**** Recorded data

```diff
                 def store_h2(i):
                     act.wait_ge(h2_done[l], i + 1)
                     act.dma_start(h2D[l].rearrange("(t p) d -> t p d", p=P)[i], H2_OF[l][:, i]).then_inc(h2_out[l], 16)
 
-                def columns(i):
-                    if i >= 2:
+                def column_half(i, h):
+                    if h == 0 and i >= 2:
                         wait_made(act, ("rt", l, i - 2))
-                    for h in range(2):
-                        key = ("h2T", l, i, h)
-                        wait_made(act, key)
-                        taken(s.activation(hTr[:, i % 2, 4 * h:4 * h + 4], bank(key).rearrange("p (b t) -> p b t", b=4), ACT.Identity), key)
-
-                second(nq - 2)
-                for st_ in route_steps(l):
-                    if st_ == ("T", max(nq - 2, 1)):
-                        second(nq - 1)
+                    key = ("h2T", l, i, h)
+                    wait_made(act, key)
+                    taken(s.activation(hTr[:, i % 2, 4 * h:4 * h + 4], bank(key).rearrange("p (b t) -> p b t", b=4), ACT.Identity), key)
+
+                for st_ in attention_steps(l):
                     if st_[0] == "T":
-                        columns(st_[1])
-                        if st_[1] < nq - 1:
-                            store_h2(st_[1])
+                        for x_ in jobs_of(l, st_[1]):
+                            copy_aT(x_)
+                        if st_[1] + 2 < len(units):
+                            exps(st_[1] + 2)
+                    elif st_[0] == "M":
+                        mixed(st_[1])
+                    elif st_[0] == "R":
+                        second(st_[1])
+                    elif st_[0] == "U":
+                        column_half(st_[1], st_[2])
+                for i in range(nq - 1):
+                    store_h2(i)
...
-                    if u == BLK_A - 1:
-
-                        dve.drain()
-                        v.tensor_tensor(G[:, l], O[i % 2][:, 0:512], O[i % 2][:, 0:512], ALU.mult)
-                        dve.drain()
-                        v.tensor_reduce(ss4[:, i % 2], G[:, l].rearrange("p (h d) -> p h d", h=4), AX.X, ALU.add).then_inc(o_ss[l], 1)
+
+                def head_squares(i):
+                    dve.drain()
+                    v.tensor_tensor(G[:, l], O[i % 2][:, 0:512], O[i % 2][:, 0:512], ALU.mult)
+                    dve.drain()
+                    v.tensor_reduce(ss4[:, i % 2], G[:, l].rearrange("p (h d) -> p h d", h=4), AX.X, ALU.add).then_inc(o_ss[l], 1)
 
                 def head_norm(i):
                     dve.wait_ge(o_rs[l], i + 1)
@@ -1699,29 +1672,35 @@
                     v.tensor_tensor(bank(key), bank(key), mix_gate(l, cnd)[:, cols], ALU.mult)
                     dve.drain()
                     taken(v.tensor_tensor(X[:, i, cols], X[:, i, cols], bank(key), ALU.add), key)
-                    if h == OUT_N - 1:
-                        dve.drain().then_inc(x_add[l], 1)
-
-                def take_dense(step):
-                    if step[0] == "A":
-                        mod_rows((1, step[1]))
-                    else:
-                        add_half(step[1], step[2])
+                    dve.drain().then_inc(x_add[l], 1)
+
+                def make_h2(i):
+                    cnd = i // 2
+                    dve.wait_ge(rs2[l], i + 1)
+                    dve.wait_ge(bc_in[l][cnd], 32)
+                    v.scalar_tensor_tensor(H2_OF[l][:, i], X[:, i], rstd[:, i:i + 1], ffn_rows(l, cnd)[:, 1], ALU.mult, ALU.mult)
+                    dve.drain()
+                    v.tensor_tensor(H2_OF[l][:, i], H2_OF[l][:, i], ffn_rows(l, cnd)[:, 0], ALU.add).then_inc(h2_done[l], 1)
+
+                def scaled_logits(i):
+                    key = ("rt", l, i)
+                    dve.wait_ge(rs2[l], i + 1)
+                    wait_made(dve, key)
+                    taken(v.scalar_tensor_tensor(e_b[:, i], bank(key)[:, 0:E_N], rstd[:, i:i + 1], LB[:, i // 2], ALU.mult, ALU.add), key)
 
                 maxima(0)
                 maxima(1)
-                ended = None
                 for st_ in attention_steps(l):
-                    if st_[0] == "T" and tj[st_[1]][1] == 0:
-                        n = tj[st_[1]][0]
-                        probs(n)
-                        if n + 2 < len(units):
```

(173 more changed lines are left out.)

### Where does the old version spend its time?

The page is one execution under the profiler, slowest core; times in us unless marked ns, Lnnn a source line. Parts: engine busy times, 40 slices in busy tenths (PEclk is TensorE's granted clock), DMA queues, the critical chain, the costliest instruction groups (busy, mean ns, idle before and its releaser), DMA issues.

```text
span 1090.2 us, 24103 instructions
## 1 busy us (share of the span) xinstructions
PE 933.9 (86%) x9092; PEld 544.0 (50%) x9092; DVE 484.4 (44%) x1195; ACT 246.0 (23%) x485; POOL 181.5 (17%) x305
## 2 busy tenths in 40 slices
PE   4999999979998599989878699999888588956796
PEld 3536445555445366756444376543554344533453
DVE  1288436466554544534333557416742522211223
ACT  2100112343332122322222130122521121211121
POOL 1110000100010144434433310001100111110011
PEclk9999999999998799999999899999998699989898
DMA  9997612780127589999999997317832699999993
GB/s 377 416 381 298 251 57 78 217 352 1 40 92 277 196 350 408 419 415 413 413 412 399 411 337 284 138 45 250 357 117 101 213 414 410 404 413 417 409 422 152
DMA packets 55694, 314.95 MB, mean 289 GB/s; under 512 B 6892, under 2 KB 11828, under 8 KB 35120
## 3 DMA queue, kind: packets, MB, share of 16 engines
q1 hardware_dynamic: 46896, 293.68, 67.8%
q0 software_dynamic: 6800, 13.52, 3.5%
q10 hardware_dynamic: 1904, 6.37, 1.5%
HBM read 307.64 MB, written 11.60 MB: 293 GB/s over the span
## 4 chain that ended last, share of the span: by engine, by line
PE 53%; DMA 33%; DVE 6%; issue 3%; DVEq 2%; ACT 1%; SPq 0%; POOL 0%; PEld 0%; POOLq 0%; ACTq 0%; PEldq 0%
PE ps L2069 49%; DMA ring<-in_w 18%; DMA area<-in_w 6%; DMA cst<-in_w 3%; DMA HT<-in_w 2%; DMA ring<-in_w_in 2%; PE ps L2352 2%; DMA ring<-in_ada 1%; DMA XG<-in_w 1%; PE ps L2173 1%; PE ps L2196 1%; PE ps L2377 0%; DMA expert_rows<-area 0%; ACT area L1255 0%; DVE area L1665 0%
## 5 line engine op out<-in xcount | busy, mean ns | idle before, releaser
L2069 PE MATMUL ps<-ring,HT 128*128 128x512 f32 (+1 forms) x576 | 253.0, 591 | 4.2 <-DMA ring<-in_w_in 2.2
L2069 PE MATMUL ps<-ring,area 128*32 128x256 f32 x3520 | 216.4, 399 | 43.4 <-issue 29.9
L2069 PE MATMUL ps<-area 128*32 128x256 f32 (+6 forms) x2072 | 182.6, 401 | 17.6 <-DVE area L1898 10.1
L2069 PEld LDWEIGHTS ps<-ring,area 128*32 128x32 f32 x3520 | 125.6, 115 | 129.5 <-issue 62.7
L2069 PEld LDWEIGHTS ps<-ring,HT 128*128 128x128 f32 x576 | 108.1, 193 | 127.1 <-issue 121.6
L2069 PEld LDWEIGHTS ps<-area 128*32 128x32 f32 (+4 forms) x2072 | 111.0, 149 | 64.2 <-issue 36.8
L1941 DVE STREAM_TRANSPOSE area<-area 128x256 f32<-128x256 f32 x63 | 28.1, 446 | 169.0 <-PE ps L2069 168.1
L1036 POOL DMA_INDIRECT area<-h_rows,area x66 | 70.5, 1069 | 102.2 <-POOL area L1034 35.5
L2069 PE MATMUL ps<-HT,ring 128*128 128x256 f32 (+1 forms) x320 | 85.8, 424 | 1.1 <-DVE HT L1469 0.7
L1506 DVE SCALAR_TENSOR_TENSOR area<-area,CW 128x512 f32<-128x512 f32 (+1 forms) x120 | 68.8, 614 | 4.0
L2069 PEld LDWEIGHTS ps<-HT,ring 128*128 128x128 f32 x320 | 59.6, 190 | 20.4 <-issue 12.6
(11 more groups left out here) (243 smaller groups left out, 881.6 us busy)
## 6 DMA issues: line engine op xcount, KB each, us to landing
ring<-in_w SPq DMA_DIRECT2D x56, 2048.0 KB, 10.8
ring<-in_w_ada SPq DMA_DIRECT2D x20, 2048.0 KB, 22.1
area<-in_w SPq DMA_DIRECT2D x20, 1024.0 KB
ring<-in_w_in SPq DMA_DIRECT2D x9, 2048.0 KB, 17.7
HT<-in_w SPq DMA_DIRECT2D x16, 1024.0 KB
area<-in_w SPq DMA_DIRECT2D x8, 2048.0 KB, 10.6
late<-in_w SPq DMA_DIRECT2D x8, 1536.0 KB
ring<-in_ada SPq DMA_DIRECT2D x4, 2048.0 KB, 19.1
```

********
**** Recorded data

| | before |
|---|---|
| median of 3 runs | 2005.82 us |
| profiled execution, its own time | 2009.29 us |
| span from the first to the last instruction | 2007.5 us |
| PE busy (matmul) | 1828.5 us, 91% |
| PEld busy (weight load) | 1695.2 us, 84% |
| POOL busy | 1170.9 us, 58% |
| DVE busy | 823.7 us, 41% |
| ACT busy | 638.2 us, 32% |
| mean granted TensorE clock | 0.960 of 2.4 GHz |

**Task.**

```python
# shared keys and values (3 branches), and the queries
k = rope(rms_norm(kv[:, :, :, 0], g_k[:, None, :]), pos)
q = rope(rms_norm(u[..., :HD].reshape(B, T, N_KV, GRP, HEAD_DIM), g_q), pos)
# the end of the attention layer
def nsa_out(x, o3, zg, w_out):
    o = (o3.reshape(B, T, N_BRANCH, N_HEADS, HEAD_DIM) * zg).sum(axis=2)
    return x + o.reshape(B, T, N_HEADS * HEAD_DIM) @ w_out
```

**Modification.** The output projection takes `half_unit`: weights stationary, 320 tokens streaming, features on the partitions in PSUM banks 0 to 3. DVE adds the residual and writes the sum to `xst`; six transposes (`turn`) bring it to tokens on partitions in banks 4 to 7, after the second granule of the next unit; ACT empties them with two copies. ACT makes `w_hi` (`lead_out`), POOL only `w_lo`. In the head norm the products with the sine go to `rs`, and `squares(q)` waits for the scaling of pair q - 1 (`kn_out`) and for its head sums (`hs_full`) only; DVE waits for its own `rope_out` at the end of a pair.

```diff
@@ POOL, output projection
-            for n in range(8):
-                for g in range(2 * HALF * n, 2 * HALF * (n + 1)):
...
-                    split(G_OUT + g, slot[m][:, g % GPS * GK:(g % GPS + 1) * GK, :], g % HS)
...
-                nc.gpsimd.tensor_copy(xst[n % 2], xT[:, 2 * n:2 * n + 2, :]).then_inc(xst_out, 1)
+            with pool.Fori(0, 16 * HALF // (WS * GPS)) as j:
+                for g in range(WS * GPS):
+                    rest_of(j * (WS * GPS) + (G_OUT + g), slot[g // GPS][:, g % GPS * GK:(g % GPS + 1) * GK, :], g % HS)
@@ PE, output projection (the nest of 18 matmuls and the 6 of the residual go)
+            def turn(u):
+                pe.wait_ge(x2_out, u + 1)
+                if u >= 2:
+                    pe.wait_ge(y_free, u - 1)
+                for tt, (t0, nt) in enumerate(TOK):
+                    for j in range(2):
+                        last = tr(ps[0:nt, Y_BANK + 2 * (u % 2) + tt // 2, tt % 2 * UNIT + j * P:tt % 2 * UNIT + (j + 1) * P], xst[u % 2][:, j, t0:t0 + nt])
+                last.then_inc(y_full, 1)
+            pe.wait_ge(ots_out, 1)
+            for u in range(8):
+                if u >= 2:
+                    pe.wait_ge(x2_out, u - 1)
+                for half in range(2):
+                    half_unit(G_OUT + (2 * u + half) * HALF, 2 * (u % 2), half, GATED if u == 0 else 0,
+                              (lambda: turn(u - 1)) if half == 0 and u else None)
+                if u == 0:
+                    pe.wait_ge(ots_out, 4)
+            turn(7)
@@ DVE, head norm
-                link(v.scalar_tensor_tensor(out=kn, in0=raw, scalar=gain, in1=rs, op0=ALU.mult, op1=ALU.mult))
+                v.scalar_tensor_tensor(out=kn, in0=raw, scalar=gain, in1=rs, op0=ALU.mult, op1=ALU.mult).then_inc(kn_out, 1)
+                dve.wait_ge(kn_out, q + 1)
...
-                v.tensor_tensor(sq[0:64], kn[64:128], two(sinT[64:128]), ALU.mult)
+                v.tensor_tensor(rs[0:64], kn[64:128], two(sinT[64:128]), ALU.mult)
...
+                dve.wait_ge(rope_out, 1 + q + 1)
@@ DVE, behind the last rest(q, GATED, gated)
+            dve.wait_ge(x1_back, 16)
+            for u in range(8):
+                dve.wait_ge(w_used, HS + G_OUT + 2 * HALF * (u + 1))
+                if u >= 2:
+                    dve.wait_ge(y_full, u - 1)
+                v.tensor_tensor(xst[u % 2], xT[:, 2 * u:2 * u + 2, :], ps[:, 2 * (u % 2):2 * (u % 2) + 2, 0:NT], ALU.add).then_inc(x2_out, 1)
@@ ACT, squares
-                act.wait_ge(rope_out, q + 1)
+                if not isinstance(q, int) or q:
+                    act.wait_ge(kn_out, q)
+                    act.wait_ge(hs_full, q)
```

********

Exercise prompt: When a line among the entries above contains "before", copy it.

The answer:
The page is one execution under the profiler, slowest core; times in us unless marked ns, Lnnn a source line. Parts: engine busy times, 40 slices in busy tenths (PEclk is TensorE's granted clock), DMA queues, the critical chain, the costliest instruction groups (busy, mean ns, idle before and its releaser), DMA issues.
## 5 line engine op out<-in xcount | busy, mean ns | idle before, releaser
| | before |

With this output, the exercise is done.